(Recorded data)
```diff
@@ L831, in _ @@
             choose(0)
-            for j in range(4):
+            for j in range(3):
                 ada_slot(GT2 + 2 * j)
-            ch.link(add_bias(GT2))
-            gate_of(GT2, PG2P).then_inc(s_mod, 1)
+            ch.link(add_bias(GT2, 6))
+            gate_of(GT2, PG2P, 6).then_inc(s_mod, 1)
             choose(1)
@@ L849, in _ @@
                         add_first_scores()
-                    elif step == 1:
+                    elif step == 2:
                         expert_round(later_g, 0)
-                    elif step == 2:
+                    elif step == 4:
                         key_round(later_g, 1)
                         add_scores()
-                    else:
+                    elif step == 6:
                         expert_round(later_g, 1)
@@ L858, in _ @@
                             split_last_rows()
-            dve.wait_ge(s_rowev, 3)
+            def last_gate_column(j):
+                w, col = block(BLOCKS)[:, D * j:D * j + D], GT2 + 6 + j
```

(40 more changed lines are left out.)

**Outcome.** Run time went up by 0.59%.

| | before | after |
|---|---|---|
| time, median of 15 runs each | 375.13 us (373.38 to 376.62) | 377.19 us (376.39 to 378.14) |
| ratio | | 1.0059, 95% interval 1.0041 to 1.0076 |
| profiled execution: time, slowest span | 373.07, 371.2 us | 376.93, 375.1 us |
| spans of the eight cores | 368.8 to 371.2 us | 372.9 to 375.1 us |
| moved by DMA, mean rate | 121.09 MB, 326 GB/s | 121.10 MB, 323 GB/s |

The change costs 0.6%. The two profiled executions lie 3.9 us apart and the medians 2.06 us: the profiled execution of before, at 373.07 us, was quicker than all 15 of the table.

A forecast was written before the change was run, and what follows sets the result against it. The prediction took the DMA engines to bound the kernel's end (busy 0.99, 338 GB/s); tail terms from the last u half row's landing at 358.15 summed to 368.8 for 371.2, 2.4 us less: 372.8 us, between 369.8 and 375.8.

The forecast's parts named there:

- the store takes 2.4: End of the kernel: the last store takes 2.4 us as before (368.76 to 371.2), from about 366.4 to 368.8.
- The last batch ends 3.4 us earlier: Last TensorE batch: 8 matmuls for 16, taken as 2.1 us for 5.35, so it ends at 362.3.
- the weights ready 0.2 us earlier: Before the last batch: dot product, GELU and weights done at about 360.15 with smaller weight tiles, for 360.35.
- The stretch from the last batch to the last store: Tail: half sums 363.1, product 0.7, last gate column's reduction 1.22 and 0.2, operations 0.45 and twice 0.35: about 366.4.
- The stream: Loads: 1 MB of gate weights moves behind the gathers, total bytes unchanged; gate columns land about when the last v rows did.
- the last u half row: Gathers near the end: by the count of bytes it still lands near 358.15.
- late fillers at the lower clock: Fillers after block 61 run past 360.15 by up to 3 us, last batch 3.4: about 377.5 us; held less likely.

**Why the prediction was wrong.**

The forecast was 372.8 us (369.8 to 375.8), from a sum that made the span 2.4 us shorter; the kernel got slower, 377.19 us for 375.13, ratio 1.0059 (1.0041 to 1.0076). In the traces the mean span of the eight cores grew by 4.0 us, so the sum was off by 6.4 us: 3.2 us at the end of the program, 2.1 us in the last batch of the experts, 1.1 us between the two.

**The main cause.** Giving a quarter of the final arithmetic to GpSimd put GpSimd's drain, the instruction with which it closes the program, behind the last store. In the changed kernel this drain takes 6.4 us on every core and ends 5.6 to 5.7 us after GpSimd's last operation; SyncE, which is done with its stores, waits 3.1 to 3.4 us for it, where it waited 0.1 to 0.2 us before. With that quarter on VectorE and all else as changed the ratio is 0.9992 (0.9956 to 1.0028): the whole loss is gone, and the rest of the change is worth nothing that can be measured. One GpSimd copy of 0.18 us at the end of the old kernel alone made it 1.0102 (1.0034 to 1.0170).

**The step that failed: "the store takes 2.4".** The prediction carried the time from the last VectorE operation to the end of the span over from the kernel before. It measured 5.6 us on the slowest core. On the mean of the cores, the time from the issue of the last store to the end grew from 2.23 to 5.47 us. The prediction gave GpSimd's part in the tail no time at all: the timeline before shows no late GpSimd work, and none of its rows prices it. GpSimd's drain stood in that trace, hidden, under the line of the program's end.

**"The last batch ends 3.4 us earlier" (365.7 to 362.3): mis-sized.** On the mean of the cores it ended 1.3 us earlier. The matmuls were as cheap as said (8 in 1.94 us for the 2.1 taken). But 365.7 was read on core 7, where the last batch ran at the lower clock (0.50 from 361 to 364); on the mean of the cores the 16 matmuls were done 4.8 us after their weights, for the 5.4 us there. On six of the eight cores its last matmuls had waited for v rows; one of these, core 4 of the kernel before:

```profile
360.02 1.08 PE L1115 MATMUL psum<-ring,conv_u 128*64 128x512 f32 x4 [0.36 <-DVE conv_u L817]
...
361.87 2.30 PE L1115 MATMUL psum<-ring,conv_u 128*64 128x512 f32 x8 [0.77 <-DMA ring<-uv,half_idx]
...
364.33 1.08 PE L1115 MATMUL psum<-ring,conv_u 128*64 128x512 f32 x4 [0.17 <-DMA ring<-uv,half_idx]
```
==
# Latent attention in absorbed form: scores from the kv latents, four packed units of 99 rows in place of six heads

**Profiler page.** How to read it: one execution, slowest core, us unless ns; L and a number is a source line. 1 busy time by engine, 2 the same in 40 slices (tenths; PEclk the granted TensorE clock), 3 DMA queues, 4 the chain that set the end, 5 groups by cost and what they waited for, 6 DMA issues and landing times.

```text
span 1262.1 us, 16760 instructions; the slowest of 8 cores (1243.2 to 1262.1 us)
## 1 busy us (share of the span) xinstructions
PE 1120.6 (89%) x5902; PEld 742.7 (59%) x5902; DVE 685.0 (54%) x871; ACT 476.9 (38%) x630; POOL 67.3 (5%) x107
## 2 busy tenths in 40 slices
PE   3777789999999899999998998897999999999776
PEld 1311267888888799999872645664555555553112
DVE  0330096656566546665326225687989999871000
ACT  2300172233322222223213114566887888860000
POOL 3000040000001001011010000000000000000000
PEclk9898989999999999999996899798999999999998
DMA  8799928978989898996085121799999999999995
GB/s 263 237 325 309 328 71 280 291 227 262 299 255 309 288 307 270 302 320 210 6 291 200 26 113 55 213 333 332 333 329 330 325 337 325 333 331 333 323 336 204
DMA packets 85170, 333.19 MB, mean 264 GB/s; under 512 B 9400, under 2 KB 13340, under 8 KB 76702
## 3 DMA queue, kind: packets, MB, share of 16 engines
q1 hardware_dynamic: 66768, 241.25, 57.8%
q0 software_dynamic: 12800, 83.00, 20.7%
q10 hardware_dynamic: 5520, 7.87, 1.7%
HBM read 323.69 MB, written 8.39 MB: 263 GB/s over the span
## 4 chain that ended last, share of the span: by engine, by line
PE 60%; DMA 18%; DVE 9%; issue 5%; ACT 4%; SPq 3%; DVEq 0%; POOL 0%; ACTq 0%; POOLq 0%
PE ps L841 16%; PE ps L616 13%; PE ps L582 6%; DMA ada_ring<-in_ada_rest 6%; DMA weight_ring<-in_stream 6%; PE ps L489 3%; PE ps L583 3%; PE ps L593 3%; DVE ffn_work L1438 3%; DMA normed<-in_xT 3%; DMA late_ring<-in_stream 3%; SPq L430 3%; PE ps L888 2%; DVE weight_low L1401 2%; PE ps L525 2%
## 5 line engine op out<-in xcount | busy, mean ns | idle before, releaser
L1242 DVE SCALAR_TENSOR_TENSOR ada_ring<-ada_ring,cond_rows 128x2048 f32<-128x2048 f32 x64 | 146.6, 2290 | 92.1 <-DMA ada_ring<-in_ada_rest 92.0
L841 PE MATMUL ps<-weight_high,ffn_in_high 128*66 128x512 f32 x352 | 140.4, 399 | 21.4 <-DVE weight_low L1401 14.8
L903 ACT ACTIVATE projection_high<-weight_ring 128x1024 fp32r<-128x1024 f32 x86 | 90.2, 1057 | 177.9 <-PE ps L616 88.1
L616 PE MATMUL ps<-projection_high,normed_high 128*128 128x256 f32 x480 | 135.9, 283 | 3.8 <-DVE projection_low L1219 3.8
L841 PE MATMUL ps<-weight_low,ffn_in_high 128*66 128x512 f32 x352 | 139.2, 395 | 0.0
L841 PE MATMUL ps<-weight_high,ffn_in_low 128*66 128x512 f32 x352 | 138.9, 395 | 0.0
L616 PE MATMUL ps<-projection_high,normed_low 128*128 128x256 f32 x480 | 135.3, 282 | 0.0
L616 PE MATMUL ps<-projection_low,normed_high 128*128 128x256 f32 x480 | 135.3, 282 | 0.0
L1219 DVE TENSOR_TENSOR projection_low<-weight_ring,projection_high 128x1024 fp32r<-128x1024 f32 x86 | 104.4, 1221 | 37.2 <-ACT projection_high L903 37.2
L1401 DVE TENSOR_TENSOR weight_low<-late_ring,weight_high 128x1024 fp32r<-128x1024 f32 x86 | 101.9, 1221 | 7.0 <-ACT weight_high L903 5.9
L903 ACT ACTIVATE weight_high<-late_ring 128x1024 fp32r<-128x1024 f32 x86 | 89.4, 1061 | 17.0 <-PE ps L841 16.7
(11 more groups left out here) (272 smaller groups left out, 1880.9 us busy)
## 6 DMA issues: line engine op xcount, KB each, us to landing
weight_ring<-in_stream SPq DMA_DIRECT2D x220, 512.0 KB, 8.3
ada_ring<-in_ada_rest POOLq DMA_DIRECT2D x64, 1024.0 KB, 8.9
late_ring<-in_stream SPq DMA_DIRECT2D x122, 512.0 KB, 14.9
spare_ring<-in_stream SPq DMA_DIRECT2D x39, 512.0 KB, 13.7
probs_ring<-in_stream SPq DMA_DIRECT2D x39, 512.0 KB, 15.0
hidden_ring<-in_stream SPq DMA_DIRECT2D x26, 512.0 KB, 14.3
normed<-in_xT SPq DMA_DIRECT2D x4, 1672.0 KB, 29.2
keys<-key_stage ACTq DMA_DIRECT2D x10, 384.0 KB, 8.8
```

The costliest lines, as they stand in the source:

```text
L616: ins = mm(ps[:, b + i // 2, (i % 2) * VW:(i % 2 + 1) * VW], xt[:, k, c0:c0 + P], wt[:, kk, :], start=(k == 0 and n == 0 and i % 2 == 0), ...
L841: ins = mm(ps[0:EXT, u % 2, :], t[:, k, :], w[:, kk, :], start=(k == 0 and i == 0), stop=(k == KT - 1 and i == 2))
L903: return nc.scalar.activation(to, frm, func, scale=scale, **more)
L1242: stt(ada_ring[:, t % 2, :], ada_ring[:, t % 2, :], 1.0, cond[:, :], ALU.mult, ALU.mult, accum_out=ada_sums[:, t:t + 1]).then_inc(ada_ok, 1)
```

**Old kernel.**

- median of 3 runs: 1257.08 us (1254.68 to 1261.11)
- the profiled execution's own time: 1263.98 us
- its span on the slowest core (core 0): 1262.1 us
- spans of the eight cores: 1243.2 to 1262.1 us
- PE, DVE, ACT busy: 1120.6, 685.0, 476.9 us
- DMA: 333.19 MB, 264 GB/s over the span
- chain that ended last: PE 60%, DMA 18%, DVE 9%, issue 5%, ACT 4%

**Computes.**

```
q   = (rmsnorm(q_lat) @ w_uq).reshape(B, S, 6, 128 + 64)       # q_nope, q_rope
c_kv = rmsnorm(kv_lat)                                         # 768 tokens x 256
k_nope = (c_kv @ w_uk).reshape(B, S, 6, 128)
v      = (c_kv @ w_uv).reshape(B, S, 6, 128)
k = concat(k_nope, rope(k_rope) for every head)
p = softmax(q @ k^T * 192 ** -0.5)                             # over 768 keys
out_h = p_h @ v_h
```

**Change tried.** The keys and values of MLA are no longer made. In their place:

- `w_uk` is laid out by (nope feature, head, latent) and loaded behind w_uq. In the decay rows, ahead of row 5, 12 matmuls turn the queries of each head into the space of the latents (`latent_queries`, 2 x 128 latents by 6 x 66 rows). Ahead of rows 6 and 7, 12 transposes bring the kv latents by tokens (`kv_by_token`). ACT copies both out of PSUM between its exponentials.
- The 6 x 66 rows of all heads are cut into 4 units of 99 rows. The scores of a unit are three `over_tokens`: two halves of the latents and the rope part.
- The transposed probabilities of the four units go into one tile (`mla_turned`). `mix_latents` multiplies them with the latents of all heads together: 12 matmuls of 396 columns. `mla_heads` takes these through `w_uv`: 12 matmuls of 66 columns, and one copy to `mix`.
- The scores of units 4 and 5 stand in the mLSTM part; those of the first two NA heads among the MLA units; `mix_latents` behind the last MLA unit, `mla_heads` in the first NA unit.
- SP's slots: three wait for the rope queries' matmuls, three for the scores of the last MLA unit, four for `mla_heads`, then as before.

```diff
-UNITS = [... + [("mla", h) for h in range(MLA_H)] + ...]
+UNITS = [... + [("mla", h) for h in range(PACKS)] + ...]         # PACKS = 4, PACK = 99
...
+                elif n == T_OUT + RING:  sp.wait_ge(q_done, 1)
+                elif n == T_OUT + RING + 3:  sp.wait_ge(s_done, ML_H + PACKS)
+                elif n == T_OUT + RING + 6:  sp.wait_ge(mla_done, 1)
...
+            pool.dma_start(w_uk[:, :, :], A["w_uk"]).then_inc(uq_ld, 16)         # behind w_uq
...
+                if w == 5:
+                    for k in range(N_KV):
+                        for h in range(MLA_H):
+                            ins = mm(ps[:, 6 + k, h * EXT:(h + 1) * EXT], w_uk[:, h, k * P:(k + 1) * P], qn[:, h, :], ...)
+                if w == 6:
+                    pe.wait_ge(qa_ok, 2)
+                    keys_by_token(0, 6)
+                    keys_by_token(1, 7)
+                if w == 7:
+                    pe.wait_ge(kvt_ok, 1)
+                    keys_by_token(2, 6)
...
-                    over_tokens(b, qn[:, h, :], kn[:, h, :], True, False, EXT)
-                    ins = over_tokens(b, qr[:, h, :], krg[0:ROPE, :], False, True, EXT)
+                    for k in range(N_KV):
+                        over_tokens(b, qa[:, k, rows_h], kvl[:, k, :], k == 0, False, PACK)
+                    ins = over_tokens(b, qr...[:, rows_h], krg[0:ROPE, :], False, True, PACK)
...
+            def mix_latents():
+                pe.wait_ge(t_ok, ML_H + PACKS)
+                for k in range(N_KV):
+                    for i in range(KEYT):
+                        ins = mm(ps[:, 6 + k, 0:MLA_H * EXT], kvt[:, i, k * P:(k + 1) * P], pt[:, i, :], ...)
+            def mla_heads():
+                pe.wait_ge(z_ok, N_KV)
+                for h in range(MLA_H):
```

Problem description =>
Taking the entries above, print exactly the lines starting at the line with "(40 more changed lines are left out.)" and ending at the line with "376.93, 375.1 us |", both included.

Your response =>
(40 more changed lines are left out.)

**Outcome.** Run time went up by 0.59%.

| | before | after |
|---|---|---|
| time, median of 15 runs each | 375.13 us (373.38 to 376.62) | 377.19 us (376.39 to 378.14) |
| ratio | | 1.0059, 95% interval 1.0041 to 1.0076 |
| profiled execution: time, slowest span | 373.07, 371.2 us | 376.93, 375.1 us |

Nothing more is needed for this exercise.